(WHAT IS REQUIRED): Your job is to copy the lines from the material that include "Pool".
# # #
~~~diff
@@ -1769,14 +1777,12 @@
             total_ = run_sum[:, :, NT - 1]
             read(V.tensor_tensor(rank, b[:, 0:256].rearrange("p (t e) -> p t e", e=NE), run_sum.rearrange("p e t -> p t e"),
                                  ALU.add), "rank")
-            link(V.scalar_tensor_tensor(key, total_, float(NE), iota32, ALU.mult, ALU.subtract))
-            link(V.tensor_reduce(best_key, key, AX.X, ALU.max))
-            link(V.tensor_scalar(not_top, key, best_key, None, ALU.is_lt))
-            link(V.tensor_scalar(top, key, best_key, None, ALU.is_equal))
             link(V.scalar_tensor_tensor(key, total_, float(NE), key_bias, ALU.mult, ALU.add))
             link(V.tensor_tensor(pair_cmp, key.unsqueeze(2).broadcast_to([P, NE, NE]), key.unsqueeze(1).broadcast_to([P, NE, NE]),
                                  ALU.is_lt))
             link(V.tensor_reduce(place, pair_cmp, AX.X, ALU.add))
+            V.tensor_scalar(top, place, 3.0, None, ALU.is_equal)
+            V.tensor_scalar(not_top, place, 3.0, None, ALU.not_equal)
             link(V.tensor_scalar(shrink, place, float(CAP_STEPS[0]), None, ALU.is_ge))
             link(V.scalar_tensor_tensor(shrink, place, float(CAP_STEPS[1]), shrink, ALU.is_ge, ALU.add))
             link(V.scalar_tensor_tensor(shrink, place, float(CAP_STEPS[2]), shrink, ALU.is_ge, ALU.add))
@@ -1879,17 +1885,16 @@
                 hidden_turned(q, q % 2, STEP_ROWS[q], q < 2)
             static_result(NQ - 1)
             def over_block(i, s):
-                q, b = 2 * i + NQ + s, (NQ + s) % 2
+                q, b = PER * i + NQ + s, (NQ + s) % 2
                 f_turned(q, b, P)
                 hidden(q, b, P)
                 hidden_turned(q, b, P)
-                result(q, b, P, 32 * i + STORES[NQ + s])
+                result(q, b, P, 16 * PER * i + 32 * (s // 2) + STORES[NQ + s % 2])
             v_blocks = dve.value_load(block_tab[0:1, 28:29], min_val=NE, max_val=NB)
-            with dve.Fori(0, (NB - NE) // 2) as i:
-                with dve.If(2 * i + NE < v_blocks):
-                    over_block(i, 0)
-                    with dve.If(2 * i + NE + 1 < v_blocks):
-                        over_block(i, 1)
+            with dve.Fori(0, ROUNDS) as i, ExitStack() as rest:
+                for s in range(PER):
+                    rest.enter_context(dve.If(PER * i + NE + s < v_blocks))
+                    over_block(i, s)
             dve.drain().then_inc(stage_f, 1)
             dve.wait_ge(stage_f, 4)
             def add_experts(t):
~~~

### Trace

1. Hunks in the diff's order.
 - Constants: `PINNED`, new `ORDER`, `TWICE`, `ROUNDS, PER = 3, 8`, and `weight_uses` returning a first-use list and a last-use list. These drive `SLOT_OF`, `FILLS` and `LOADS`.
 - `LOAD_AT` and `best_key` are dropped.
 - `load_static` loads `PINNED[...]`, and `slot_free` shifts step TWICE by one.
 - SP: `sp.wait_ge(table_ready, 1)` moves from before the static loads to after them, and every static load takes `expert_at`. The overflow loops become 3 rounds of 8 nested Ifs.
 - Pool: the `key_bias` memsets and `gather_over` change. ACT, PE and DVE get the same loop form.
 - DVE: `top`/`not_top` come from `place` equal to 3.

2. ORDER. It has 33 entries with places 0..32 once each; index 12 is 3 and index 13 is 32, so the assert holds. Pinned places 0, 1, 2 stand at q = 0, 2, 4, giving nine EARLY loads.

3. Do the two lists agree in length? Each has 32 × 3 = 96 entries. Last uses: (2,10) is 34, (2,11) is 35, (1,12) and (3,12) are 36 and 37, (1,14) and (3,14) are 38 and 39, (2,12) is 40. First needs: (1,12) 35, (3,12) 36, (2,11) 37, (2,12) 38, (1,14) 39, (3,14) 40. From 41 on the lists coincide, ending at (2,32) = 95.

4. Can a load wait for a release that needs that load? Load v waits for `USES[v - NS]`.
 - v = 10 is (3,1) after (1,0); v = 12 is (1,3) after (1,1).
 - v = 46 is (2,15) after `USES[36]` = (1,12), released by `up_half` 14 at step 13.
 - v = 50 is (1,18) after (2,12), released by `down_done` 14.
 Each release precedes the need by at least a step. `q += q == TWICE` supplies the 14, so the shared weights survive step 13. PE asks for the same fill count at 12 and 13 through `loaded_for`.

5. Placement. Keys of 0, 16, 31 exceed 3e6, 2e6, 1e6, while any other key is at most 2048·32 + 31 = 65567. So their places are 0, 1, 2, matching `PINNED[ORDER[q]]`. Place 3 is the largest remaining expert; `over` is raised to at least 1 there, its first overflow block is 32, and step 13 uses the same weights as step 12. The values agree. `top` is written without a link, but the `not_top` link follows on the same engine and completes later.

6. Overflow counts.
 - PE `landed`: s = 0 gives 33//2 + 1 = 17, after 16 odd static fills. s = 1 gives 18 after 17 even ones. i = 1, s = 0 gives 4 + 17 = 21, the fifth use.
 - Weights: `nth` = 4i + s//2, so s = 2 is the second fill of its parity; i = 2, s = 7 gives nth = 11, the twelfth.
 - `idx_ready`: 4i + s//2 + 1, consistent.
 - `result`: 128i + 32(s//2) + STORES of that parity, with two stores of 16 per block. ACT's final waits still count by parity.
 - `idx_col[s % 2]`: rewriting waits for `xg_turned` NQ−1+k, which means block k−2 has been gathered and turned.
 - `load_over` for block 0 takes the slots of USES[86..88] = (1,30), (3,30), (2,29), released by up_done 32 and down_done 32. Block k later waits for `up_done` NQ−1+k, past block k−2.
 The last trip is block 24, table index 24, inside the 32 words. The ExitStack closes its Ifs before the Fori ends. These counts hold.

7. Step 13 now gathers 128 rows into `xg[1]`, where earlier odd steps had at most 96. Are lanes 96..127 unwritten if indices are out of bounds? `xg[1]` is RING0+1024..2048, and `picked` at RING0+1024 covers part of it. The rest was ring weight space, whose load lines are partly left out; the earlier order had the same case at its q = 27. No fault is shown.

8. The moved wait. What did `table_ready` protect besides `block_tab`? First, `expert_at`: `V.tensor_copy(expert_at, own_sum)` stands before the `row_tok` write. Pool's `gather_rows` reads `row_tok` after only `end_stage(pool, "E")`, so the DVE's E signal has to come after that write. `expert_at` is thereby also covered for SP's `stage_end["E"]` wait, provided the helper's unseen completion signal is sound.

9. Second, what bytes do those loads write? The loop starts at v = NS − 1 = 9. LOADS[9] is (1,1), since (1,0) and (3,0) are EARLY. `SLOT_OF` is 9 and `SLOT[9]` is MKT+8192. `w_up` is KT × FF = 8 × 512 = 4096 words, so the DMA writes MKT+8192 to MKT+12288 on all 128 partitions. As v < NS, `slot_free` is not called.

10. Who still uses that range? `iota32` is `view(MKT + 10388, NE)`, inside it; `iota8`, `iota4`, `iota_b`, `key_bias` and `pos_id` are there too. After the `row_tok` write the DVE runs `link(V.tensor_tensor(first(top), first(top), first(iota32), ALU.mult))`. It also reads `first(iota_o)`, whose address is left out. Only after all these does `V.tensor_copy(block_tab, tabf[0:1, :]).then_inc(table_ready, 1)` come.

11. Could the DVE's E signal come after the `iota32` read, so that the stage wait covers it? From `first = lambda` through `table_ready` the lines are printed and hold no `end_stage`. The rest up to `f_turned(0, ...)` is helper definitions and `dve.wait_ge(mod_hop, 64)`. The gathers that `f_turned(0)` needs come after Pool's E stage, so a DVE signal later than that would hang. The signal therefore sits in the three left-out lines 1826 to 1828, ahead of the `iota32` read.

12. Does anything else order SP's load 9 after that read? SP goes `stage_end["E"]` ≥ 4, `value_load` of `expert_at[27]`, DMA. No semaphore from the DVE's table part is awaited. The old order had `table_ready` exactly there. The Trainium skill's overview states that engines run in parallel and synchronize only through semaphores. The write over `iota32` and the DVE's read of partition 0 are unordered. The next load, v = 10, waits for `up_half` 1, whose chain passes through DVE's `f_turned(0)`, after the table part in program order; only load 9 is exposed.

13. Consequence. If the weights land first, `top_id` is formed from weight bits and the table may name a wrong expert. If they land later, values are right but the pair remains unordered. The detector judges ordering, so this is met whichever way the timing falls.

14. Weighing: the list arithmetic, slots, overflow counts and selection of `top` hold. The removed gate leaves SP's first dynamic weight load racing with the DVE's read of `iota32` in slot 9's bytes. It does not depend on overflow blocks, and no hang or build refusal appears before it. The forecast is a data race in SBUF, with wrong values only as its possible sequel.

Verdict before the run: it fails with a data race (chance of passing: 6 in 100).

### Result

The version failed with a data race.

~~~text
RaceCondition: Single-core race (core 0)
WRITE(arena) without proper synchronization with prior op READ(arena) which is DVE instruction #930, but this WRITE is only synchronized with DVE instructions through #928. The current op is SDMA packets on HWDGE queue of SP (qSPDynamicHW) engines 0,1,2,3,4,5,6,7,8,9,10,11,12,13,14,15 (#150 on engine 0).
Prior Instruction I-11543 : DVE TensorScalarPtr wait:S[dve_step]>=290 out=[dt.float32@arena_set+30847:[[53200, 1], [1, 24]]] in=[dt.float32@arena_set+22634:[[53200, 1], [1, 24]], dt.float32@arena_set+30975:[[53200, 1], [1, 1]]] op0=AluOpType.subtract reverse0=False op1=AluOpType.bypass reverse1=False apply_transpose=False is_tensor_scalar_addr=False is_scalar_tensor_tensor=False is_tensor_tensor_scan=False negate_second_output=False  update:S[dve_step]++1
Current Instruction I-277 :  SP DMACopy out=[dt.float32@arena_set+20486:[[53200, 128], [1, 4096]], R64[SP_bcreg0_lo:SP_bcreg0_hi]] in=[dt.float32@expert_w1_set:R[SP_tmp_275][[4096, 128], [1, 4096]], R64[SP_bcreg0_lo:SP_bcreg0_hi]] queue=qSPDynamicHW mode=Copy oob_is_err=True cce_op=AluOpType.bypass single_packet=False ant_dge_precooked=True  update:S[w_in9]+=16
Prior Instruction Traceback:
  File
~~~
# # #
(EXPECTED ANSWER):
 - Pool: the `key_bias` memsets and `gather_over` change. ACT, PE and DVE get the same loop form.
8. The moved wait. What did `table_ready` protect besides `block_tab`? First, `expert_at`: `V.tensor_copy(expert_at, own_sum)` stands before the `row_tok` write. Pool's `gather_rows` reads `row_tok` after only `end_stage(pool, "E")`, so the DVE's E signal has to come after that write. `expert_at` is thereby also covered for SP's `stage_end["E"]` wait, provided the helper's unseen completion signal is sound.
11. Could the DVE's E signal come after the `iota32` read, so that the stage wait covers it? From `first = lambda` through `table_ready` the lines are printed and hold no `end_stage`. The rest up to `f_turned(0, ...)` is helper definitions and `dve.wait_ge(mod_hop, 64)`. The gathers that `f_turned(0)` needs come after Pool's E stage, so a DVE signal later than that would hang. The signal therefore sits in the three left-out lines 1826 to 1828, ahead of the `iota32` read.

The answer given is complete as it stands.